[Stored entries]
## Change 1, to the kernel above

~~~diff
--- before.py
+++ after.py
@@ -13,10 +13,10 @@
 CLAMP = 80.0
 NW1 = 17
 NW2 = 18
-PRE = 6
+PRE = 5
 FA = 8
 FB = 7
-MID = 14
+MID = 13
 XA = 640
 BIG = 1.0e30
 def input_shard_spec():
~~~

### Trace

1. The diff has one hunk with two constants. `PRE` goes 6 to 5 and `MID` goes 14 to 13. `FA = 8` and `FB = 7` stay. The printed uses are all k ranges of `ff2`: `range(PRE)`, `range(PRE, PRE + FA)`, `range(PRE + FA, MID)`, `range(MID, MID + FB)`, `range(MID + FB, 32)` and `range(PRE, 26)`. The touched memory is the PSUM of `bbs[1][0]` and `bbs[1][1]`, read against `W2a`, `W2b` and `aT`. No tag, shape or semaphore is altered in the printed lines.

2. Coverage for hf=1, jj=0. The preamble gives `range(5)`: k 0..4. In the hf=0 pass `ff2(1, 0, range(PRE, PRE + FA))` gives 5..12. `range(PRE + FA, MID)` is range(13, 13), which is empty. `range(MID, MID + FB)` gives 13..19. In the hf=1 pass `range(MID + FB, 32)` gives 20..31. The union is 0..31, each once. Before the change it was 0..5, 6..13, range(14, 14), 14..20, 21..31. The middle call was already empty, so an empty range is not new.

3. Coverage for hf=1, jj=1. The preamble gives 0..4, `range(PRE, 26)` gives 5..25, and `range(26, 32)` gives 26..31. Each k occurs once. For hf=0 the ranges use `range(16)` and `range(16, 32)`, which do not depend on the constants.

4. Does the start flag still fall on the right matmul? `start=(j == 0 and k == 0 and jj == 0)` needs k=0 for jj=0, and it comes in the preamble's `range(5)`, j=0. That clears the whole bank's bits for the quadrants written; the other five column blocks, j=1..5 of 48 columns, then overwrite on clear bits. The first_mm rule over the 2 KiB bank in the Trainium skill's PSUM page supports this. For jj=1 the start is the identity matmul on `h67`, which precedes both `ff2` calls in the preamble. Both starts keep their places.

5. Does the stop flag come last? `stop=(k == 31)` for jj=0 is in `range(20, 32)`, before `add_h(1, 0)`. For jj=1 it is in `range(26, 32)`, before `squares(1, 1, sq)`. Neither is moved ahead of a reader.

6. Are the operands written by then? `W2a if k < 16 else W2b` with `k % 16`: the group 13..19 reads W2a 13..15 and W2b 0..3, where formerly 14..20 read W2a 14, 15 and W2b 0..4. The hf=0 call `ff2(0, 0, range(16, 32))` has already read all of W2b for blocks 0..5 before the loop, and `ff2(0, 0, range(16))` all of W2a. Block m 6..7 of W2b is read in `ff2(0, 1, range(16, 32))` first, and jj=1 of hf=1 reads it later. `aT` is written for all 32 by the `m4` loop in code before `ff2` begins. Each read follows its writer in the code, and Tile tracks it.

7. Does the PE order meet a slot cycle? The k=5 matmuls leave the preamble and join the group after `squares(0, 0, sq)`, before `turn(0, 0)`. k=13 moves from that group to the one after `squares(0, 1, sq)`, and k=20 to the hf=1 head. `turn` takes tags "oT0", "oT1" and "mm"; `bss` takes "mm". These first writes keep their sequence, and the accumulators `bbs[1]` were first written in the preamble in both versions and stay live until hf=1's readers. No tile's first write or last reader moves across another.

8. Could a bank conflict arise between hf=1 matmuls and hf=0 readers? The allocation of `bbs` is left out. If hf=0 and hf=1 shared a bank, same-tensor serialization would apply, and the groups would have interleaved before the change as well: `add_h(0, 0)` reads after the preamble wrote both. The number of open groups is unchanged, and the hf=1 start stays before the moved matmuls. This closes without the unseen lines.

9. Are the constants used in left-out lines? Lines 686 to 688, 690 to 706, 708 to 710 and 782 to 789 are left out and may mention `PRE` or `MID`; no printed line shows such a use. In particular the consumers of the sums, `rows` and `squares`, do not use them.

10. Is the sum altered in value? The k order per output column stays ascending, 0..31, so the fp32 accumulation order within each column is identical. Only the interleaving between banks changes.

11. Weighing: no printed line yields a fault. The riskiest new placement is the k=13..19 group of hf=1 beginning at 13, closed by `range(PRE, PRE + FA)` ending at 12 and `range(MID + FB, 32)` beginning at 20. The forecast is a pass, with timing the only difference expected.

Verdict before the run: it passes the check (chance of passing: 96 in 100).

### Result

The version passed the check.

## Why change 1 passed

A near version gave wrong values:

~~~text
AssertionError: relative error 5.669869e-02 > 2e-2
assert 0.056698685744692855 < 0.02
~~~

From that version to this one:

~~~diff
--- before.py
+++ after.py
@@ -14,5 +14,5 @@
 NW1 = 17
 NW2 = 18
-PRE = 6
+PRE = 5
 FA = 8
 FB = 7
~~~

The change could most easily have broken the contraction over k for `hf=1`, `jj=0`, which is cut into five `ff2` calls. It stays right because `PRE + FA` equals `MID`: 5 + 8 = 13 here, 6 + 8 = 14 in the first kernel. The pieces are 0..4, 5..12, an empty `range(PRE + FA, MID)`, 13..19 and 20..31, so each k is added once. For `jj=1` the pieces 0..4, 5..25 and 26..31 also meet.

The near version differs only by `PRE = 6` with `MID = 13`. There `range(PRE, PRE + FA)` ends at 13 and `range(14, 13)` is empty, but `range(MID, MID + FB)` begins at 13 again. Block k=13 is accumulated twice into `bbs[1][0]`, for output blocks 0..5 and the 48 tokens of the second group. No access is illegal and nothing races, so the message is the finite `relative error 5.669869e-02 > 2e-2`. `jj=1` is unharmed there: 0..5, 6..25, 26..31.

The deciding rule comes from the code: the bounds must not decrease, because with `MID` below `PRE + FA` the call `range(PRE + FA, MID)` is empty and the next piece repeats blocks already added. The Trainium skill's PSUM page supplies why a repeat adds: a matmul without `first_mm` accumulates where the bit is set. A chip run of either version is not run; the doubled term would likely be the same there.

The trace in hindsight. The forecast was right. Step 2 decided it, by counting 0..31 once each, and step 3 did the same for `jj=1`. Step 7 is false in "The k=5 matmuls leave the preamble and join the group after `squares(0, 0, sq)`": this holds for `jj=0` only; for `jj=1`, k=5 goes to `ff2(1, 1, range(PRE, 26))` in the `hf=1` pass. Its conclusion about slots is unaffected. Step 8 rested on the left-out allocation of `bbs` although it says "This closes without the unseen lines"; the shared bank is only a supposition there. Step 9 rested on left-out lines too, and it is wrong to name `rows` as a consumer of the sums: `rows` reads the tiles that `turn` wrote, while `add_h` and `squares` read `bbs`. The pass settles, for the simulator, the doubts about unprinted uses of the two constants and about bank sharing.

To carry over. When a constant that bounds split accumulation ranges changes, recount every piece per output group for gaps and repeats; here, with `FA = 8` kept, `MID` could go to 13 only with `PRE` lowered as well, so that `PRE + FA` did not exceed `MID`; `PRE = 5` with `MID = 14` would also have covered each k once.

> [ABOUT THIS EXERCISE] Write out all of the entries above, exactly and in full.

> [REPLY TO THE TASK]
## Change 1, to the kernel above

~~~diff
--- before.py
+++ after.py
@@ -13,10 +13,10 @@
 CLAMP = 80.0
 NW1 = 17
 NW2 = 18
-PRE = 6
+PRE = 5
 FA = 8
 FB = 7
-MID = 14
+MID = 13
 XA = 640
 BIG = 1.0e30
 def input_shard_spec():
~~~

### Trace

1. The diff has one hunk with two constants. `PRE` goes 6 to 5 and `MID` goes 14 to 13. `FA = 8` and `FB = 7` stay. The printed uses are all k ranges of `ff2`: `range(PRE)`, `range(PRE, PRE + FA)`, `range(PRE + FA, MID)`, `range(MID, MID + FB)`, `range(MID + FB, 32)` and `range(PRE, 26)`. The touched memory is the PSUM of `bbs[1][0]` and `bbs[1][1]`, read against `W2a`, `W2b` and `aT`. No tag, shape or semaphore is altered in the printed lines.

2. Coverage for hf=1, jj=0. The preamble gives `range(5)`: k 0..4. In the hf=0 pass `ff2(1, 0, range(PRE, PRE + FA))` gives 5..12. `range(PRE + FA, MID)` is range(13, 13), which is empty. `range(MID, MID + FB)` gives 13..19. In the hf=1 pass `range(MID + FB, 32)` gives 20..31. The union is 0..31, each once. Before the change it was 0..5, 6..13, range(14, 14), 14..20, 21..31. The middle call was already empty, so an empty range is not new.

3. Coverage for hf=1, jj=1. The preamble gives 0..4, `range(PRE, 26)` gives 5..25, and `range(26, 32)` gives 26..31. Each k occurs once. For hf=0 the ranges use `range(16)` and `range(16, 32)`, which do not depend on the constants.

4. Does the start flag still fall on the right matmul? `start=(j == 0 and k == 0 and jj == 0)` needs k=0 for jj=0, and it comes in the preamble's `range(5)`, j=0. That clears the whole bank's bits for the quadrants written; the other five column blocks, j=1..5 of 48 columns, then overwrite on clear bits. The first_mm rule over the 2 KiB bank in the Trainium skill's PSUM page supports this. For jj=1 the start is the identity matmul on `h67`, which precedes both `ff2` calls in the preamble. Both starts keep their places.

5. Does the stop flag come last? `stop=(k == 31)` for jj=0 is in `range(20, 32)`, before `add_h(1, 0)`. For jj=1 it is in `range(26, 32)`, before `squares(1, 1, sq)`. Neither is moved ahead of a reader.

6. Are the operands written by then? `W2a if k < 16 else W2b` with `k % 16`: the group 13..19 reads W2a 13..15 and W2b 0..3, where formerly 14..20 read W2a 14, 15 and W2b 0..4. The hf=0 call `ff2(0, 0, range(16, 32))` has already read all of W2b for blocks 0..5 before the loop, and `ff2(0, 0, range(16))` all of W2a. Block m 6..7 of W2b is read in `ff2(0, 1, range(16, 32))` first, and jj=1 of hf=1 reads it later. `aT` is written for all 32 by the `m4` loop in code before `ff2` begins. Each read follows its writer in the code, and Tile tracks it.

7. Does the PE order meet a slot cycle? The k=5 matmuls leave the preamble and join the group after `squares(0, 0, sq)`, before `turn(0, 0)`. k=13 moves from that group to the one after `squares(0, 1, sq)`, and k=20 to the hf=1 head. `turn` takes tags "oT0", "oT1" and "mm"; `bss` takes "mm". These first writes keep their sequence, and the accumulators `bbs[1]` were first written in the preamble in both versions and stay live until hf=1's readers. No tile's first write or last reader moves across another.

8. Could a bank conflict arise between hf=1 matmuls and hf=0 readers? The allocation of `bbs` is left out. If hf=0 and hf=1 shared a bank, same-tensor serialization would apply, and the groups would have interleaved before the change as well: `add_h(0, 0)` reads after the preamble wrote both. The number of open groups is unchanged, and the hf=1 start stays before the moved matmuls. This closes without the unseen lines.

9. Are the constants used in left-out lines? Lines 686 to 688, 690 to 706, 708 to 710 and 782 to 789 are left out and may mention `PRE` or `MID`; no printed line shows such a use. In particular the consumers of the sums, `rows` and `squares`, do not use them.

10. Is the sum altered in value? The k order per output column stays ascending, 0..31, so the fp32 accumulation order within each column is identical. Only the interleaving between banks changes.

11. Weighing: no printed line yields a fault. The riskiest new placement is the k=13..19 group of hf=1 beginning at 13, closed by `range(PRE, PRE + FA)` ending at 12 and `range(MID + FB, 32)` beginning at 20. The forecast is a pass, with timing the only difference expected.

Verdict before the run: it passes the check (chance of passing: 96 in 100).

### Result

The version passed the check.

## Why change 1 passed

A near version gave wrong values:

~~~text
AssertionError: relative error 5.669869e-02 > 2e-2
assert 0.056698685744692855 < 0.02
~~~

From that version to this one:

~~~diff
--- before.py
+++ after.py
@@ -14,5 +14,5 @@
 NW1 = 17
 NW2 = 18
-PRE = 6
+PRE = 5
 FA = 8
 FB = 7
~~~

The change could most easily have broken the contraction over k for `hf=1`, `jj=0`, which is cut into five `ff2` calls. It stays right because `PRE + FA` equals `MID`: 5 + 8 = 13 here, 6 + 8 = 14 in the first kernel. The pieces are 0..4, 5..12, an empty `range(PRE + FA, MID)`, 13..19 and 20..31, so each k is added once. For `jj=1` the pieces 0..4, 5..25 and 26..31 also meet.

The near version differs only by `PRE = 6` with `MID = 13`. There `range(PRE, PRE + FA)` ends at 13 and `range(14, 13)` is empty, but `range(MID, MID + FB)` begins at 13 again. Block k=13 is accumulated twice into `bbs[1][0]`, for output blocks 0..5 and the 48 tokens of the second group. No access is illegal and nothing races, so the message is the finite `relative error 5.669869e-02 > 2e-2`. `jj=1` is unharmed there: 0..5, 6..25, 26..31.

The deciding rule comes from the code: the bounds must not decrease, because with `MID` below `PRE + FA` the call `range(PRE + FA, MID)` is empty and the next piece repeats blocks already added. The Trainium skill's PSUM page supplies why a repeat adds: a matmul without `first_mm` accumulates where the bit is set. A chip run of either version is not run; the doubled term would likely be the same there.

The trace in hindsight. The forecast was right. Step 2 decided it, by counting 0..31 once each, and step 3 did the same for `jj=1`. Step 7 is false in "The k=5 matmuls leave the preamble and join the group after `squares(0, 0, sq)`": this holds for `jj=0` only; for `jj=1`, k=5 goes to `ff2(1, 1, range(PRE, 26))` in the `hf=1` pass. Its conclusion about slots is unaffected. Step 8 rested on the left-out allocation of `bbs` although it says "This closes without the unseen lines"; the shared bank is only a supposition there. Step 9 rested on left-out lines too, and it is wrong to name `rows` as a consumer of the sums: `rows` reads the tiles that `turn` wrote, while `add_h` and `squares` read `bbs`. The pass settles, for the simulator, the doubts about unprinted uses of the two constants and about bank sharing.

To carry over. When a constant that bounds split accumulation ranges changes, recount every piece per output group for gaps and repeats; here, with `FA = 8` kept, `MID` could go to 13 only with `PRE` lowered as well, so that `PRE + FA` did not exceed `MID`; `PRE = 5` with `MID = 14` would also have covered each k once.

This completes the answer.